- Exercise brief
Where the records below have a line with "else", that line is to be copied.

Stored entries
+--
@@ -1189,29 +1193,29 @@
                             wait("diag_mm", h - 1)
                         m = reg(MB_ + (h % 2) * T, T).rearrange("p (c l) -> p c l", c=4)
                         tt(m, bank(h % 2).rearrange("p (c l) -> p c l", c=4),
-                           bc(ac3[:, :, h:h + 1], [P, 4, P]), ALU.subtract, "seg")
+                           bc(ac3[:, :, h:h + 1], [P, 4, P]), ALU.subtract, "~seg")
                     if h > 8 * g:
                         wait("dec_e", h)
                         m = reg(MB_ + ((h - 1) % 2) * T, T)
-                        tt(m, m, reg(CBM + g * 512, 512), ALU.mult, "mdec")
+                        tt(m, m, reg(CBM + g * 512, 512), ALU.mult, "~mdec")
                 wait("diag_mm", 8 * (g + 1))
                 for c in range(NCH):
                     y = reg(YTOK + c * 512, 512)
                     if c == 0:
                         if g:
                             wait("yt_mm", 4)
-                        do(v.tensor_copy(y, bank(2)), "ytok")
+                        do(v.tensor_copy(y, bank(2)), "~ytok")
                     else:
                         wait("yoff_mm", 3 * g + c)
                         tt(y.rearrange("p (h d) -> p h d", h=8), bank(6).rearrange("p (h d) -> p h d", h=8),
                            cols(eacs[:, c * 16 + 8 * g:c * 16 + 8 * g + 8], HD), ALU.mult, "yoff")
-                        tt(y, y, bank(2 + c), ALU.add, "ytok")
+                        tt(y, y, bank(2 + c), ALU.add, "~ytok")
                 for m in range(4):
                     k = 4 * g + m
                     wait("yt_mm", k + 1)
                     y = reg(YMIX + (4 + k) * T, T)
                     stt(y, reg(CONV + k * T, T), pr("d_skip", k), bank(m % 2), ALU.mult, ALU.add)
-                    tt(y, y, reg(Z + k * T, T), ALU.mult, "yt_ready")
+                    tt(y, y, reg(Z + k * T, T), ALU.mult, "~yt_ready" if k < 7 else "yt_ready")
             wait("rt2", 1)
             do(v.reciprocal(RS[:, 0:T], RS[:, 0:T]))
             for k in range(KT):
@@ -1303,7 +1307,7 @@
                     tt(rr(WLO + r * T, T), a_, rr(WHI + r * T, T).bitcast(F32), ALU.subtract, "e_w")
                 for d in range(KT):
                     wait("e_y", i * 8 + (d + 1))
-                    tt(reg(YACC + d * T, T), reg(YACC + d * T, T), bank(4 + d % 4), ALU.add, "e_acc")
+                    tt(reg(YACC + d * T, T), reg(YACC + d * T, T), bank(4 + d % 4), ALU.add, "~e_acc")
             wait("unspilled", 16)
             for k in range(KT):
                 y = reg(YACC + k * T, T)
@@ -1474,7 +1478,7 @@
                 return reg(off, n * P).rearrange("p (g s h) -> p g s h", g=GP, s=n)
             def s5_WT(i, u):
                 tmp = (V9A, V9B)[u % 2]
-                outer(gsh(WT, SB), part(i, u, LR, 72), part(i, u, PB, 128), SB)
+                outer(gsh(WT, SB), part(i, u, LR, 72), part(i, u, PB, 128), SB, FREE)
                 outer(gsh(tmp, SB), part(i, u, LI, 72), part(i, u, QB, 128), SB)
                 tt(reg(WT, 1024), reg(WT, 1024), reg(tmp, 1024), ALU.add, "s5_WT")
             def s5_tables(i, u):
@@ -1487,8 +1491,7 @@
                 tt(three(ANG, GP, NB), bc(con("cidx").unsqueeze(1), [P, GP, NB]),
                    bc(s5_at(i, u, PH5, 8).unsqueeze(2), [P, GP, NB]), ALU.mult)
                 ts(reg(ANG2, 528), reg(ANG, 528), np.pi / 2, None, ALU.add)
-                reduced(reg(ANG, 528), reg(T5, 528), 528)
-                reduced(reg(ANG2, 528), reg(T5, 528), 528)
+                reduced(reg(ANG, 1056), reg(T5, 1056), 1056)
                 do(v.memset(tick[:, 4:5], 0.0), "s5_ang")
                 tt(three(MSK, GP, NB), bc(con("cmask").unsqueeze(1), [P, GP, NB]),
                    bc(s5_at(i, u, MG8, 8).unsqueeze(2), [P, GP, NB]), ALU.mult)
+--
- Solution for this task
                     else:
+                    tt(y, y, reg(Z + k * T, T), ALU.mult, "~yt_ready" if k < 7 else "yt_ready")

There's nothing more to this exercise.